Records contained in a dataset
*** Block opens ***
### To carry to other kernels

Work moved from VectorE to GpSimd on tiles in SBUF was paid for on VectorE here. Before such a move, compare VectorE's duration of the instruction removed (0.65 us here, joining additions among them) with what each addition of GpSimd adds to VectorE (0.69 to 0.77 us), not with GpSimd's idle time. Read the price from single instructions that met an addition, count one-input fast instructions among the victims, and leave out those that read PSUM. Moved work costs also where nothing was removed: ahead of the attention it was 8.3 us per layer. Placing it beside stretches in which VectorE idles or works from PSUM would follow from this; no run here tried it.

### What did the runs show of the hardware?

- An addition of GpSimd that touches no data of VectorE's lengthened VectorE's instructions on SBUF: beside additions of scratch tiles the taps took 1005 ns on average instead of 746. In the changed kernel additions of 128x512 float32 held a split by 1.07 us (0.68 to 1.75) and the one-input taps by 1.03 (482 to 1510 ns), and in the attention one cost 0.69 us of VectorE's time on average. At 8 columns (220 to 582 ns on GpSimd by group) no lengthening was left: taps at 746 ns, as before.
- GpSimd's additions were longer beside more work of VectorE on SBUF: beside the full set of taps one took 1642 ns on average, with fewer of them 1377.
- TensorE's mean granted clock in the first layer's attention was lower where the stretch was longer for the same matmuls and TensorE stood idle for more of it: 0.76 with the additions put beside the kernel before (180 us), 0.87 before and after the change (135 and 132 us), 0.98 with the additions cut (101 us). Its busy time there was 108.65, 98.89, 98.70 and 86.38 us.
*** Block closes ***
**Task directions**
Set down the line that contains "- GpSimd's additions" exactly. Do the same for each later line of the data, through the end, and add nothing.

**Task solution**
- GpSimd's additions were longer beside more work of VectorE on SBUF: beside the full set of taps one took 1642 ns on average, with fewer of them 1377.
- TensorE's mean granted clock in the first layer's attention was lower where the stretch was longer for the same matmuls and TensorE stood idle for more of it: 0.76 with the additions put beside the kernel before (180 us), 0.87 before and after the change (135 and 132 us), 0.98 with the additions cut (101 us). Its busy time there was 108.65, 98.89, 98.70 and 86.38 us.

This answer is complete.